### WORK REQUEST
Look below for the line that contains "A_REP = A_HEADS // A_KV", then copy it and each following line exactly, through and including the line that contains "dt_bias = dt0 + jnp.log(-jnp.expm1(-dt0))".

### DATA FOR PROCESSING
"""
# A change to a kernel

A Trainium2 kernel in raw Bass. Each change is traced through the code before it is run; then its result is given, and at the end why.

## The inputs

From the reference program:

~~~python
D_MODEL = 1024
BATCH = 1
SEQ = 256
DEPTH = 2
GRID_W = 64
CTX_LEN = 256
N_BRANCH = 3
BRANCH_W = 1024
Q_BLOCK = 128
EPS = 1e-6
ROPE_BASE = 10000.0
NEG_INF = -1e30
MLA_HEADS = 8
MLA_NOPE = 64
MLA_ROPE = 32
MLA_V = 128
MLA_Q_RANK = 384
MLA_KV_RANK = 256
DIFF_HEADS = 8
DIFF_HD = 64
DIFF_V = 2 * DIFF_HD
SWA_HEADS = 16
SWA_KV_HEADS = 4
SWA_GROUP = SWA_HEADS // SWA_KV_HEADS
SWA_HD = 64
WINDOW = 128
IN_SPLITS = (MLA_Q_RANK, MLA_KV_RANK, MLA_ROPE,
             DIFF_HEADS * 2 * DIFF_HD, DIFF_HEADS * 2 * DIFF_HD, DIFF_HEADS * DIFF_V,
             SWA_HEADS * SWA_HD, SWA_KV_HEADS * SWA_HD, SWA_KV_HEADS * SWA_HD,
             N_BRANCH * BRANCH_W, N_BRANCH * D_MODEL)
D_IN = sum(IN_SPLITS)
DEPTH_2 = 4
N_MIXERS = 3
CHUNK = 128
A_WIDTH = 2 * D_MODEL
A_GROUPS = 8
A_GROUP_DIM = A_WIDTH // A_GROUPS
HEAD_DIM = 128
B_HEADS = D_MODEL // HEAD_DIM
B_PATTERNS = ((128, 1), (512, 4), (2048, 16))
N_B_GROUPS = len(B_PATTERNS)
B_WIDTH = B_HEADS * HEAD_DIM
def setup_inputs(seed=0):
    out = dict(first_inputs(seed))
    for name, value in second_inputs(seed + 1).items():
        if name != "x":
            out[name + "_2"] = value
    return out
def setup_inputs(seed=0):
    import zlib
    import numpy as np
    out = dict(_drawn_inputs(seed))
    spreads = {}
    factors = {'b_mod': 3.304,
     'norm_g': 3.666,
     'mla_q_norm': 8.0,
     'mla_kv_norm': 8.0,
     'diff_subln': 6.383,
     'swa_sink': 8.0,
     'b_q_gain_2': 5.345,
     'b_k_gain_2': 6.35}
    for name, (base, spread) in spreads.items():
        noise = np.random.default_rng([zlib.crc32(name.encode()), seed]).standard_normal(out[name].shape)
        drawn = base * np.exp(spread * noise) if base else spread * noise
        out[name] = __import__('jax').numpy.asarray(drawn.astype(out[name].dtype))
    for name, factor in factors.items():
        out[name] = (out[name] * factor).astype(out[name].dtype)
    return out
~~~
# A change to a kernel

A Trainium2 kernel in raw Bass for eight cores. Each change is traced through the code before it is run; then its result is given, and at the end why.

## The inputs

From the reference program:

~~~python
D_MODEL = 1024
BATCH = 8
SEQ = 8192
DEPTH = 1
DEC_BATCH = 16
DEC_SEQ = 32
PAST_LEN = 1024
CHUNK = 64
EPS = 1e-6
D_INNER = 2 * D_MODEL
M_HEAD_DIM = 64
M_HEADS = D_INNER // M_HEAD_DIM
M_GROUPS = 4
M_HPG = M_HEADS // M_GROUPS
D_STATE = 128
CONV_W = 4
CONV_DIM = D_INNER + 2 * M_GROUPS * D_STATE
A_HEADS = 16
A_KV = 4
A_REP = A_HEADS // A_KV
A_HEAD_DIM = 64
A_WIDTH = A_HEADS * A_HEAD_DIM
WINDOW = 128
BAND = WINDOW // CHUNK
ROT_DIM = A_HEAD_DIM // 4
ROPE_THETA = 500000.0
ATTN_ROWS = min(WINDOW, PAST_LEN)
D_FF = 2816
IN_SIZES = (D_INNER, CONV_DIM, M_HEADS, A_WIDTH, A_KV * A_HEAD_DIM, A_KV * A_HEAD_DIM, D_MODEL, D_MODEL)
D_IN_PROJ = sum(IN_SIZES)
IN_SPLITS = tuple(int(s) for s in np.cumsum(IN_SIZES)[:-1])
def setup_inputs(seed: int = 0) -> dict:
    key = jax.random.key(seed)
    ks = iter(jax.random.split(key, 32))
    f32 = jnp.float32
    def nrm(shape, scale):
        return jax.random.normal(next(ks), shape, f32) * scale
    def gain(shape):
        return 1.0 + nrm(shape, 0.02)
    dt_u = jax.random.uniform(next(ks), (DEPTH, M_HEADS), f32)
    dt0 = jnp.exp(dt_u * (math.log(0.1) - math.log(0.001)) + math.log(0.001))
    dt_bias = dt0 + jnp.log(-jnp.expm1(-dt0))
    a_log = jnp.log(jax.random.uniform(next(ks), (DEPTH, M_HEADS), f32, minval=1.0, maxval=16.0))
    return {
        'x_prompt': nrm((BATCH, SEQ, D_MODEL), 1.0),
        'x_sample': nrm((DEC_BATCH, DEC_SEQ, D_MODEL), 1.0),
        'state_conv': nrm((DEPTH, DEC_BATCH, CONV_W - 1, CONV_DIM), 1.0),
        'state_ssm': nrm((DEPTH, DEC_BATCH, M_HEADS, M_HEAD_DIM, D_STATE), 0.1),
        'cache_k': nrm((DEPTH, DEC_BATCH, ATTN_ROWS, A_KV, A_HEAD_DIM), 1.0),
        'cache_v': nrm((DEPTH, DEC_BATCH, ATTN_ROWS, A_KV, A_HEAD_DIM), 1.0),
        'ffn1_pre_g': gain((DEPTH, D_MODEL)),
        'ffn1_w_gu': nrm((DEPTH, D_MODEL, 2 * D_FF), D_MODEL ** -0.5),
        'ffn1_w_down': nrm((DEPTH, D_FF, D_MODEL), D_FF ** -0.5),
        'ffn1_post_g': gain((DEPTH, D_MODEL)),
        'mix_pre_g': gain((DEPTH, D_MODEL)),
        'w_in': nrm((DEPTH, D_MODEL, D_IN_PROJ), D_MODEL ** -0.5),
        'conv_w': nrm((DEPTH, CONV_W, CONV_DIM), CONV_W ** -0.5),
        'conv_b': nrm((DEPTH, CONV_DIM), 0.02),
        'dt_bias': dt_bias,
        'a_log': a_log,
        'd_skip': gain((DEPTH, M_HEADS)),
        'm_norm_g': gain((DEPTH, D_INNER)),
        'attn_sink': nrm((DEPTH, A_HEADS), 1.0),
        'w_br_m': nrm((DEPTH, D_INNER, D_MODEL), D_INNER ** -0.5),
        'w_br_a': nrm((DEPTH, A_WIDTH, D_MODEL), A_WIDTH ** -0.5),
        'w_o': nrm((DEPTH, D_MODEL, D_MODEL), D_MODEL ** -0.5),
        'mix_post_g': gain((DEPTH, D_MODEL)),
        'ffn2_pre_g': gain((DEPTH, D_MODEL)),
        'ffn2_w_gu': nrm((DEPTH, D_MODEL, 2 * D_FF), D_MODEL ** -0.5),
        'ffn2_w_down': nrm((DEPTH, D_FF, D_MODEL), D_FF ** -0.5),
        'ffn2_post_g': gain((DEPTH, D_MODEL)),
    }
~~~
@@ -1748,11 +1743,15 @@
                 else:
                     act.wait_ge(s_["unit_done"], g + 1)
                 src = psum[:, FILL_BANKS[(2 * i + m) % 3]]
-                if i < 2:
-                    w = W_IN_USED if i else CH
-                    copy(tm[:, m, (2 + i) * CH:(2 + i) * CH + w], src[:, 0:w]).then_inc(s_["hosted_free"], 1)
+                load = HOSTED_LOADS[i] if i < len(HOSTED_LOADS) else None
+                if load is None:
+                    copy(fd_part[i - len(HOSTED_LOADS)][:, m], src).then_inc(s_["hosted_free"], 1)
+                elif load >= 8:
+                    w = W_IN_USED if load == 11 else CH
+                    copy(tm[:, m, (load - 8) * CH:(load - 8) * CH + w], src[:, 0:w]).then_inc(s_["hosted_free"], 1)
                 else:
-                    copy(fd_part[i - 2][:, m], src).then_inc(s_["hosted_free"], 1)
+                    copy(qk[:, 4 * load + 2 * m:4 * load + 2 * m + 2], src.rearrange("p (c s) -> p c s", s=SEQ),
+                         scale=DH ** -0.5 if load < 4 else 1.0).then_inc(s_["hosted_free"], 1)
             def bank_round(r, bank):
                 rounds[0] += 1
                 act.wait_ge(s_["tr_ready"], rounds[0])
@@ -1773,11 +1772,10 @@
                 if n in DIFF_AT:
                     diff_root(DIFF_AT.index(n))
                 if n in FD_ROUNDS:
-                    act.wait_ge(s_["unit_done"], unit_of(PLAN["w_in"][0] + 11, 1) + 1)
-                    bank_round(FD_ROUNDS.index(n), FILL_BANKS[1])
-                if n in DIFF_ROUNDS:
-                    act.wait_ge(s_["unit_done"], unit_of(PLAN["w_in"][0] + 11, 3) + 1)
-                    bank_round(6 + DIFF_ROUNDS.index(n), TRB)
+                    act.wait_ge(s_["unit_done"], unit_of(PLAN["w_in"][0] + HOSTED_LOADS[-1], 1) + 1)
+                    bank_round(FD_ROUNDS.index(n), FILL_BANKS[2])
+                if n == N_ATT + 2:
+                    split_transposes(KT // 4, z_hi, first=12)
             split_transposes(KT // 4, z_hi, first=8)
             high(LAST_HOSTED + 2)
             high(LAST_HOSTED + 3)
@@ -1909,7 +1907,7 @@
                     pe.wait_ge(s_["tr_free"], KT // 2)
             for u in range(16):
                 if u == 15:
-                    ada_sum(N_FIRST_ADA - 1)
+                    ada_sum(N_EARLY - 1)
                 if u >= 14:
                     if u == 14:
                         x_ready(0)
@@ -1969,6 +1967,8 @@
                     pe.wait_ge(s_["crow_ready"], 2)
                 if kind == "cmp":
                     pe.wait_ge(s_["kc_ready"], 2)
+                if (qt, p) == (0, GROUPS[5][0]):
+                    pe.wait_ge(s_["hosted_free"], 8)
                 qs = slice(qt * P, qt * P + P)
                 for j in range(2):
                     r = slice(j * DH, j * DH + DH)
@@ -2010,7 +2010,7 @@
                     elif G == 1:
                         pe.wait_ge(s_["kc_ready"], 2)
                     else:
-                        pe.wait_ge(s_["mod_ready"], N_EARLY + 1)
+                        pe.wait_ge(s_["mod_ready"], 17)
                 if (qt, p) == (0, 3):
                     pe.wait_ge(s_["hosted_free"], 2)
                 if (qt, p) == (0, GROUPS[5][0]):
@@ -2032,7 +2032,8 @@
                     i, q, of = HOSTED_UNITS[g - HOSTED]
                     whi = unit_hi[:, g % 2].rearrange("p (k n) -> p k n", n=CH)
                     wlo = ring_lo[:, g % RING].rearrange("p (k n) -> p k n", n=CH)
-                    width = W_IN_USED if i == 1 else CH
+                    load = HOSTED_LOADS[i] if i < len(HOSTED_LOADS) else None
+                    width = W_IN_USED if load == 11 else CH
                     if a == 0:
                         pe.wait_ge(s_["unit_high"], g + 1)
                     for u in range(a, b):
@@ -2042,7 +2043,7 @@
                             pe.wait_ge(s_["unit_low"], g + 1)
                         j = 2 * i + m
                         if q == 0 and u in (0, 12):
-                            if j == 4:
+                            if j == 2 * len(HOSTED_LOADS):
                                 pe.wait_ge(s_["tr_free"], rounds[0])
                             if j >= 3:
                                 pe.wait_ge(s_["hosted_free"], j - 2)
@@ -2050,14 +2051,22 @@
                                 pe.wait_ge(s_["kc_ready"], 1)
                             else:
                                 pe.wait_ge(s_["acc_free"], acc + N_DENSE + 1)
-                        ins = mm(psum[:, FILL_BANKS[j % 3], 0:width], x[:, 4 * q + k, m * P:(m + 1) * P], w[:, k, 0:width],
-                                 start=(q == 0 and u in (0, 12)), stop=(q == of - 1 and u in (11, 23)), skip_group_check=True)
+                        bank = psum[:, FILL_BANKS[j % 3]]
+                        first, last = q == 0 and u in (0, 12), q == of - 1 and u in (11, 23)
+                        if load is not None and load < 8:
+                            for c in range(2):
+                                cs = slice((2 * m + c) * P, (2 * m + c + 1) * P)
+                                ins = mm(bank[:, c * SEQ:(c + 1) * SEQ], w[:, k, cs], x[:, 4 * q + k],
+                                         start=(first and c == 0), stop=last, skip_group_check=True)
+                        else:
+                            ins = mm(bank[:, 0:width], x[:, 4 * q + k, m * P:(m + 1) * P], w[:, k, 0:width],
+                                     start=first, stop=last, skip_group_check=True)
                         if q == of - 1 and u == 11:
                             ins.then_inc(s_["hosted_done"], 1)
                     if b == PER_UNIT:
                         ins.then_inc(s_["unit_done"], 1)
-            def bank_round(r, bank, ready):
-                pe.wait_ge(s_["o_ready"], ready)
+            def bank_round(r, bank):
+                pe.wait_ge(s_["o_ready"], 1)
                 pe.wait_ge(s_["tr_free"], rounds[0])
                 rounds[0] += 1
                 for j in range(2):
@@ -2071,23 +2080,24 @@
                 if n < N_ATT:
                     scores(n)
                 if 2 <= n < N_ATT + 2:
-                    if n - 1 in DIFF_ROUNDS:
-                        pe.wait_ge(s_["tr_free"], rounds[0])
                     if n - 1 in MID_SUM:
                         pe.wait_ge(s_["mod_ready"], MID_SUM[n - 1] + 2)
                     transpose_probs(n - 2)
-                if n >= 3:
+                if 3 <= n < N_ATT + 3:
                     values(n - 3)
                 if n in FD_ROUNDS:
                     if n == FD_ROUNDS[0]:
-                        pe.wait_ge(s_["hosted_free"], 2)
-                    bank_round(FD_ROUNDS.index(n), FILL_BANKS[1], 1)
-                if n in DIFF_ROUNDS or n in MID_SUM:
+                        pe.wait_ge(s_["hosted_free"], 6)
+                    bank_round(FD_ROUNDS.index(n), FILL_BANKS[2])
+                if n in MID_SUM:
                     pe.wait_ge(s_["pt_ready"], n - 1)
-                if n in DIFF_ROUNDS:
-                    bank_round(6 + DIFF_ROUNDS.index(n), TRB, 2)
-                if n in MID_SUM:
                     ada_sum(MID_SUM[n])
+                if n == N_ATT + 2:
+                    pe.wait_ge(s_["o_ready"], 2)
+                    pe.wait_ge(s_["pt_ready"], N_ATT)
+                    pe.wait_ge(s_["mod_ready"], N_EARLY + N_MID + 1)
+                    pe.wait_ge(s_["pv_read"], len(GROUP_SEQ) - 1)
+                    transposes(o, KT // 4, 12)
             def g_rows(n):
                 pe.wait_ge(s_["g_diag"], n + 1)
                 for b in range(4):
"""
### ANSWER TO THE EXERCISE
A_REP = A_HEADS // A_KV
A_HEAD_DIM = 64
A_WIDTH = A_HEADS * A_HEAD_DIM
WINDOW = 128
BAND = WINDOW // CHUNK
ROT_DIM = A_HEAD_DIM // 4
ROPE_THETA = 500000.0
ATTN_ROWS = min(WINDOW, PAST_LEN)
D_FF = 2816
IN_SIZES = (D_INNER, CONV_DIM, M_HEADS, A_WIDTH, A_KV * A_HEAD_DIM, A_KV * A_HEAD_DIM, D_MODEL, D_MODEL)
D_IN_PROJ = sum(IN_SIZES)
IN_SPLITS = tuple(int(s) for s in np.cumsum(IN_SIZES)[:-1])
def setup_inputs(seed: int = 0) -> dict:
    key = jax.random.key(seed)
    ks = iter(jax.random.split(key, 32))
    f32 = jnp.float32
    def nrm(shape, scale):
        return jax.random.normal(next(ks), shape, f32) * scale
    def gain(shape):
        return 1.0 + nrm(shape, 0.02)
    dt_u = jax.random.uniform(next(ks), (DEPTH, M_HEADS), f32)
    dt0 = jnp.exp(dt_u * (math.log(0.1) - math.log(0.001)) + math.log(0.001))
    dt_bias = dt0 + jnp.log(-jnp.expm1(-dt0))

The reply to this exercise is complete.